(The problem): The lines from the top of the data down to the line with "Q_BLOCK = 128" should be repeated exactly, both ends included.

(Data listing):

---+---

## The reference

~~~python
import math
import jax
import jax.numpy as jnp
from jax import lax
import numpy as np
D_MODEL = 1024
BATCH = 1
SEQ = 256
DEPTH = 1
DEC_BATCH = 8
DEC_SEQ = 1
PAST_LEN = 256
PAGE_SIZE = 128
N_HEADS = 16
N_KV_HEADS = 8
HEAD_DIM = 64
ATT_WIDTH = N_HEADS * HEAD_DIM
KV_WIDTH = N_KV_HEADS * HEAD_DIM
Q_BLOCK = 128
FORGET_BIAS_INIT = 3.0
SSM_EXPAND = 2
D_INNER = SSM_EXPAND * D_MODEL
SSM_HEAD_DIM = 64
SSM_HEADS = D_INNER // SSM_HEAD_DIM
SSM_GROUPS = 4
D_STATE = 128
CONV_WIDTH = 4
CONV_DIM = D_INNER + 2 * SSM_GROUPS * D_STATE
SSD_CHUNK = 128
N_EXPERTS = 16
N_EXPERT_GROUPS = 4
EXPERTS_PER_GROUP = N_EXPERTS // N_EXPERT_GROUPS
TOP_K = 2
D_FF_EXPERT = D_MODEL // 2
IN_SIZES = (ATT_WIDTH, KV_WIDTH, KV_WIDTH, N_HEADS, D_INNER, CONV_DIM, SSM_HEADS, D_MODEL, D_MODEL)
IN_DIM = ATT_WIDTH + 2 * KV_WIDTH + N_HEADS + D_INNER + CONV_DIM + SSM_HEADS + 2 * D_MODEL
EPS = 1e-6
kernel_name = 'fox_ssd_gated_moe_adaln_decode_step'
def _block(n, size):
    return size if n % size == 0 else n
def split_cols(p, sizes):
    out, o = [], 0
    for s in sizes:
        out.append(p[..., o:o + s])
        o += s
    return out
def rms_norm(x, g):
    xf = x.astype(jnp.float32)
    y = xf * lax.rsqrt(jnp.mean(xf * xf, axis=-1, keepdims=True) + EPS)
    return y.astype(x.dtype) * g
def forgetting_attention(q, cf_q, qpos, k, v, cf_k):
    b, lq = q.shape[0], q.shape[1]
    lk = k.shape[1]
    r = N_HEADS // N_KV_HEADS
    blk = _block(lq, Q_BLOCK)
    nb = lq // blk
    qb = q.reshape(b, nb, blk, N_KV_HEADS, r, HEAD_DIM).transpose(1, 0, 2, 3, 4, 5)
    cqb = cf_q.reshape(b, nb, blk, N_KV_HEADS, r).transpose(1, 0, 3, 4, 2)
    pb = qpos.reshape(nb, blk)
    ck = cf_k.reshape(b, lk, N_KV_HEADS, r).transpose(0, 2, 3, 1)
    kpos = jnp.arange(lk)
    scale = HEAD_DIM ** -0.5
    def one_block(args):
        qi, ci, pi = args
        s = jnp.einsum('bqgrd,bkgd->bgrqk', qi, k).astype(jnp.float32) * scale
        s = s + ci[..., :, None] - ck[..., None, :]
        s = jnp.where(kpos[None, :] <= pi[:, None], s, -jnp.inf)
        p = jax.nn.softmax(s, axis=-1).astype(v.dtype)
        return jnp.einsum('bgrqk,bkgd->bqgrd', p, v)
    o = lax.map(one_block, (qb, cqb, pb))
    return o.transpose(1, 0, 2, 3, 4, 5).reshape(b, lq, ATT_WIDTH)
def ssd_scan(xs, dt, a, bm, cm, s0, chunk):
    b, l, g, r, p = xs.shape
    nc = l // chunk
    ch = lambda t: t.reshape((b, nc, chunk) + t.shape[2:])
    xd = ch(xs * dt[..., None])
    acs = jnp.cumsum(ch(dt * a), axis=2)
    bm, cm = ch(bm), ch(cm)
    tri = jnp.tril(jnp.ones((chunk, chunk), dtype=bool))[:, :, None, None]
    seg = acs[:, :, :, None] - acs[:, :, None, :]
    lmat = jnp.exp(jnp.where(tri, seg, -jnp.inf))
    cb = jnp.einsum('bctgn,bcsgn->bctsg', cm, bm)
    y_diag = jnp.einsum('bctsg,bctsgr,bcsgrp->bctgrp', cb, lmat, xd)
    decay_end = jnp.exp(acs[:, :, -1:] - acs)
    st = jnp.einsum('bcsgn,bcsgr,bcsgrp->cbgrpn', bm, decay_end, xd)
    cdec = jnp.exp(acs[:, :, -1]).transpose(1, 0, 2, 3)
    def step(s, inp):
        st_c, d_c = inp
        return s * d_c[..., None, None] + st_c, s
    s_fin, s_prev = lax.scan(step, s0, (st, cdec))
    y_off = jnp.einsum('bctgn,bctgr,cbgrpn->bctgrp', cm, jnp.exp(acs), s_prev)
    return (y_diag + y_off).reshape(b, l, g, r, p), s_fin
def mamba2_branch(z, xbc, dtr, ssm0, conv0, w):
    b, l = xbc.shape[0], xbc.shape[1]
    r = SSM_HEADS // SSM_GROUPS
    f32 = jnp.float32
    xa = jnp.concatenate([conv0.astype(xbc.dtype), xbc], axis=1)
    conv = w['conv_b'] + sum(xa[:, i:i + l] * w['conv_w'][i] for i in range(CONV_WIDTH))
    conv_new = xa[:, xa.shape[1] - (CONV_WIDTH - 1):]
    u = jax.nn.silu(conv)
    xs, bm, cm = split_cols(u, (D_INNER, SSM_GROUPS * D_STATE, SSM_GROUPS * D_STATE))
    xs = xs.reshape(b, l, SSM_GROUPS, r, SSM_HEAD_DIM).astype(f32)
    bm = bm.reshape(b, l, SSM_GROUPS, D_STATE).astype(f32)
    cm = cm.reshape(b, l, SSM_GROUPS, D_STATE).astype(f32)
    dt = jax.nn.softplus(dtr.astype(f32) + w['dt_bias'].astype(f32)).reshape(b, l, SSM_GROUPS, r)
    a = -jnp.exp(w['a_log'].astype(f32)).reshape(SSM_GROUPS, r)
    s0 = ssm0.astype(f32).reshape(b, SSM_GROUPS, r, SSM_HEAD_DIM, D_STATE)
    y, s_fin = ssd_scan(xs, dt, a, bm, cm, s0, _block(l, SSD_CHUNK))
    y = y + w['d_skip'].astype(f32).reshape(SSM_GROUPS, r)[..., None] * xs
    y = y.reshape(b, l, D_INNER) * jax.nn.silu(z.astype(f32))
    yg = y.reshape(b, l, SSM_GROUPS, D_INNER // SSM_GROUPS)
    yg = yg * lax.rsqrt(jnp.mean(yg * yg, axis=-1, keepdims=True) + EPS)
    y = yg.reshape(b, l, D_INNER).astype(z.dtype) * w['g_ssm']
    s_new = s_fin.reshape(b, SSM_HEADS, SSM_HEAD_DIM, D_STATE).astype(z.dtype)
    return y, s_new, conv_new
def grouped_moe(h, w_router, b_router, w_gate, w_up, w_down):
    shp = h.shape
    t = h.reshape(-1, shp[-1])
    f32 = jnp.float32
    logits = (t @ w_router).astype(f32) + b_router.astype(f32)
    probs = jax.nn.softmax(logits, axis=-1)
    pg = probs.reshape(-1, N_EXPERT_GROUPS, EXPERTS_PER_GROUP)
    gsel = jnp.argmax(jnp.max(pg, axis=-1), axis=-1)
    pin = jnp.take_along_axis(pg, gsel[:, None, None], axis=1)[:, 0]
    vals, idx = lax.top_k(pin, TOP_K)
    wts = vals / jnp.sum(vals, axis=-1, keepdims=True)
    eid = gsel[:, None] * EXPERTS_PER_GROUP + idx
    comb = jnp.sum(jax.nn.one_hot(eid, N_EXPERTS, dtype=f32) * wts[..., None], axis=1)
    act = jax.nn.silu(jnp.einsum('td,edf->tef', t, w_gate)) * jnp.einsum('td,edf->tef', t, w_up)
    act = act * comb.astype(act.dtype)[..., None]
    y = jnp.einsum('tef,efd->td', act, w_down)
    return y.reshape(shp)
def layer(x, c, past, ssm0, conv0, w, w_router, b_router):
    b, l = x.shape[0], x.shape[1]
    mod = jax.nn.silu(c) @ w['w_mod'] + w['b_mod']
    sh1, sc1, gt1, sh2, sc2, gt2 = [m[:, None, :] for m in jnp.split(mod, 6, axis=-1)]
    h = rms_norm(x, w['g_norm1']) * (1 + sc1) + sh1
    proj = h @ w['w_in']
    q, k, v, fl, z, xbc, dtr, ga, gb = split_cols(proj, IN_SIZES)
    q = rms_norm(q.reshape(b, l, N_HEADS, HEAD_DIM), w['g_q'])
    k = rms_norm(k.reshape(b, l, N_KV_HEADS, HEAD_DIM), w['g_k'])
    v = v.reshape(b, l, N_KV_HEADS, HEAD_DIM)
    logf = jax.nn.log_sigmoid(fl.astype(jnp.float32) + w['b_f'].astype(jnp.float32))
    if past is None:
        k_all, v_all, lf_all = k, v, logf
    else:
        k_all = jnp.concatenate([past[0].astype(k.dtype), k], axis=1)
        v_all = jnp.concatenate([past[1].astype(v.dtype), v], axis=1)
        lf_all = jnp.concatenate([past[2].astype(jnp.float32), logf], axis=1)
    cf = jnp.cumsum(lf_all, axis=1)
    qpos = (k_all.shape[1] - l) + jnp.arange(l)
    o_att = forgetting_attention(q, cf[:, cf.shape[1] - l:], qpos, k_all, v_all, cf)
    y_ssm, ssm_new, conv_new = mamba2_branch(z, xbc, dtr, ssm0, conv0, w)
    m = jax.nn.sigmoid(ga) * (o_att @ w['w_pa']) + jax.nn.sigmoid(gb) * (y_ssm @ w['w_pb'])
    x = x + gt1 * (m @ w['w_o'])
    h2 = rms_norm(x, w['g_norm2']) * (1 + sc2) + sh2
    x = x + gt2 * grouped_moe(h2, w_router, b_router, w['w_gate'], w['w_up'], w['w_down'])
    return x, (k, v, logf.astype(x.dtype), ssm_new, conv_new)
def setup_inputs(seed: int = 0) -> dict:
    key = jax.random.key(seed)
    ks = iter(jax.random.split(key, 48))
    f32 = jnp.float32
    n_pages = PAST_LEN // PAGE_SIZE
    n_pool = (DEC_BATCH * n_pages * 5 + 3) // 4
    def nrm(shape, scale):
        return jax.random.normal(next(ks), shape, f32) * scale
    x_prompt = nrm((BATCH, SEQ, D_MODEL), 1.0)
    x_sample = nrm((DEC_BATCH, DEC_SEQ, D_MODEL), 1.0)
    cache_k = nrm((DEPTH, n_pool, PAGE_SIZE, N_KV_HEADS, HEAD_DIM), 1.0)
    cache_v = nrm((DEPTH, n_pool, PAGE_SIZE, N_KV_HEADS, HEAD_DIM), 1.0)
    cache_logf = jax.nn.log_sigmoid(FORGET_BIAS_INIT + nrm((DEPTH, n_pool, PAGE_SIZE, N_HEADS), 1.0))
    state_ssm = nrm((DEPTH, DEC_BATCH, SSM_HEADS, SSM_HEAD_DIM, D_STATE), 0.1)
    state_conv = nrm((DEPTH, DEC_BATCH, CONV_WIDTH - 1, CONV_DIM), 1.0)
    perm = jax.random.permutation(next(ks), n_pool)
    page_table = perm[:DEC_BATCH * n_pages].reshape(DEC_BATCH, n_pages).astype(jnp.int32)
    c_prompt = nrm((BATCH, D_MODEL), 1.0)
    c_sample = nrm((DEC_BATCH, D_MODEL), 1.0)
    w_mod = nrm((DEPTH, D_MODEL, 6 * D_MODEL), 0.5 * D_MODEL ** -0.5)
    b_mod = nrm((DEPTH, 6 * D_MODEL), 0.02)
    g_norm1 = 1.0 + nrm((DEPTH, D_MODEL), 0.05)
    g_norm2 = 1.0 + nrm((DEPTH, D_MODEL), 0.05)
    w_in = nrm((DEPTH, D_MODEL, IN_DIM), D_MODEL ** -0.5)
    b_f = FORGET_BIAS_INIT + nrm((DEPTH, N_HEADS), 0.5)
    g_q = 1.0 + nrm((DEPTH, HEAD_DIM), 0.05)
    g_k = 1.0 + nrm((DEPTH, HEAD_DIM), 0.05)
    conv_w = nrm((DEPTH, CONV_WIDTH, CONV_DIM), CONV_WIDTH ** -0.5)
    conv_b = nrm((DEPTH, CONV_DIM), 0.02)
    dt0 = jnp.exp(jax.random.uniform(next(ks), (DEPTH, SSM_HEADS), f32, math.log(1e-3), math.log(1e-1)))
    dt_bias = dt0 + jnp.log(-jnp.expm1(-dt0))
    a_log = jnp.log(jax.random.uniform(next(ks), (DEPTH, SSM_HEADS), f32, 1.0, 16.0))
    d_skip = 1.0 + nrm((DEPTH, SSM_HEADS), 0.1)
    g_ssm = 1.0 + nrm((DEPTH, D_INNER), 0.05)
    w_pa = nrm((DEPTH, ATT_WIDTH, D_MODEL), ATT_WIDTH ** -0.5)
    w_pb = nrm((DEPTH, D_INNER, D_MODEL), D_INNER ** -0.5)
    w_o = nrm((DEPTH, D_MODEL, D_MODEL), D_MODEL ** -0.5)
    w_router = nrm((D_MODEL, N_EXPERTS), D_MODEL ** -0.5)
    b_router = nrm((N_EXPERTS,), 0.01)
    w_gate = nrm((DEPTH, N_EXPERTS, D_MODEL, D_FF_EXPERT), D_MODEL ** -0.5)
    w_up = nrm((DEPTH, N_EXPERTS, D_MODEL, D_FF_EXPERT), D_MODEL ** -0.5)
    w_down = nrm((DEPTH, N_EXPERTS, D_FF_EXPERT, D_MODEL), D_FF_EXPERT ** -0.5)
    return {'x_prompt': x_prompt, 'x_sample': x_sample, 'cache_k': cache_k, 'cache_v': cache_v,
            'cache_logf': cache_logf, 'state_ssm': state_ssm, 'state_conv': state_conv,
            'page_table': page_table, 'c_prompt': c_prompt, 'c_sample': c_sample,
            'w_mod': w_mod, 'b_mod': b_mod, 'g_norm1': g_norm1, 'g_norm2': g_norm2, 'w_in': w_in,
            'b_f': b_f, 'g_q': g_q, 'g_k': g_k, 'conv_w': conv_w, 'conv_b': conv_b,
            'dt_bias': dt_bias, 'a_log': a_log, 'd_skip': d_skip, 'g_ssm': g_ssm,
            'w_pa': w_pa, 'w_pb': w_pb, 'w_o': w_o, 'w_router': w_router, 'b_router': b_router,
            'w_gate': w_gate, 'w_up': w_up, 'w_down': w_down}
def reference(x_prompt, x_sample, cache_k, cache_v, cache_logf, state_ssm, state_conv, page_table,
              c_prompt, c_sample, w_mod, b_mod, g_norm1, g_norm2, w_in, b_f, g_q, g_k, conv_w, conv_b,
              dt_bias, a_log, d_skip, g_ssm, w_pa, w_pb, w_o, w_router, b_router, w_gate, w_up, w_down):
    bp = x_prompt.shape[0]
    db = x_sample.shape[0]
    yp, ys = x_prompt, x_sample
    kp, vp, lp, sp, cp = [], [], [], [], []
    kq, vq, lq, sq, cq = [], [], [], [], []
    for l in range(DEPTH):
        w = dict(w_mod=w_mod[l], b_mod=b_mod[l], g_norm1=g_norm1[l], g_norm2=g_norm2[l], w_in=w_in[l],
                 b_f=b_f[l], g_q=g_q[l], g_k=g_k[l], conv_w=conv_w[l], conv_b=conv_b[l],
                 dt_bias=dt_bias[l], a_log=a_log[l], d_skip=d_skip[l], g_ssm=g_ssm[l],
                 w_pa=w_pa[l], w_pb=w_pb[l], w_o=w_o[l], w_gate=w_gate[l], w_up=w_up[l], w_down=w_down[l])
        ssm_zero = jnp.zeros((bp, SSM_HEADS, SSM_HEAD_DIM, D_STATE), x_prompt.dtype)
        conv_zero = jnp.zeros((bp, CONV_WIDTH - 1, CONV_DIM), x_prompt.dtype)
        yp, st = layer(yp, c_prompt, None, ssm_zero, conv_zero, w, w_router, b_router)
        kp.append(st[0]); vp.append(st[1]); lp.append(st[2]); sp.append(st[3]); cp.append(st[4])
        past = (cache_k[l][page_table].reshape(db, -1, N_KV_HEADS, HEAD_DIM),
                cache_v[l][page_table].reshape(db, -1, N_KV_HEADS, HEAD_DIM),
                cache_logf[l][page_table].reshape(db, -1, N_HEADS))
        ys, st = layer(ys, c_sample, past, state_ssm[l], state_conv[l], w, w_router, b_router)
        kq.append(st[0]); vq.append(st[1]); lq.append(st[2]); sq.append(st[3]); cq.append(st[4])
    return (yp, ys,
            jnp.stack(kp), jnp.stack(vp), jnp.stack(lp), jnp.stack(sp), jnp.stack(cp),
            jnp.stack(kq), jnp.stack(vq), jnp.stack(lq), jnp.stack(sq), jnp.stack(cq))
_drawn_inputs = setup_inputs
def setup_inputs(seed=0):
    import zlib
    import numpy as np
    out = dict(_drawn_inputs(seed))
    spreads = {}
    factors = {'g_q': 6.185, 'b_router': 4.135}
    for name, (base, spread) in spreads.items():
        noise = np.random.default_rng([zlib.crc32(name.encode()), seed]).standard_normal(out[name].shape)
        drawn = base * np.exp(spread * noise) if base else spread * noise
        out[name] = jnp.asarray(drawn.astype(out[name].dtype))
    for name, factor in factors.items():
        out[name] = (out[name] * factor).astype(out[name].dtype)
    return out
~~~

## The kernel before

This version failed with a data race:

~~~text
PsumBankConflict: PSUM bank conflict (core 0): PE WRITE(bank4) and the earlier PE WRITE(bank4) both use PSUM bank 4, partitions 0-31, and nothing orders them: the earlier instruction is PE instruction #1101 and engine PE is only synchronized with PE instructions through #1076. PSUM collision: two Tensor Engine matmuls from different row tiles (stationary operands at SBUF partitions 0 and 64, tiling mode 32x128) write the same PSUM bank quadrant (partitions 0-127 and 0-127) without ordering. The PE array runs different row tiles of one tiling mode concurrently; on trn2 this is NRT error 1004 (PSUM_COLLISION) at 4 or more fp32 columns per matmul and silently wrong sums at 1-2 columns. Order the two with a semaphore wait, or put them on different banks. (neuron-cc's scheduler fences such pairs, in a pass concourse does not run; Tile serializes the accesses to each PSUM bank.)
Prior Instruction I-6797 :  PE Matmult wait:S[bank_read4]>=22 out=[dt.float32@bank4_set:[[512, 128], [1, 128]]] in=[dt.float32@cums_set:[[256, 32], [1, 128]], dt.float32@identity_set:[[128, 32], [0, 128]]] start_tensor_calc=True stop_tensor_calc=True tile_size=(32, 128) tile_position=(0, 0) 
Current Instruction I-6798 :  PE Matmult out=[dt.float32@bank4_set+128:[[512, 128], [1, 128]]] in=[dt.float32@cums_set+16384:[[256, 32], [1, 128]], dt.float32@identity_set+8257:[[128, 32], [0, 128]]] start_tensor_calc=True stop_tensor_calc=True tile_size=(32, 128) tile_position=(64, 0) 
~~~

---+---

(Answer to the exercise):
## The reference

~~~python
import math
import jax
import jax.numpy as jnp
from jax import lax
import numpy as np
D_MODEL = 1024
BATCH = 1
SEQ = 256
DEPTH = 1
DEC_BATCH = 8
DEC_SEQ = 1
PAST_LEN = 256
PAGE_SIZE = 128
N_HEADS = 16
N_KV_HEADS = 8
HEAD_DIM = 64
ATT_WIDTH = N_HEADS * HEAD_DIM
KV_WIDTH = N_KV_HEADS * HEAD_DIM
Q_BLOCK = 128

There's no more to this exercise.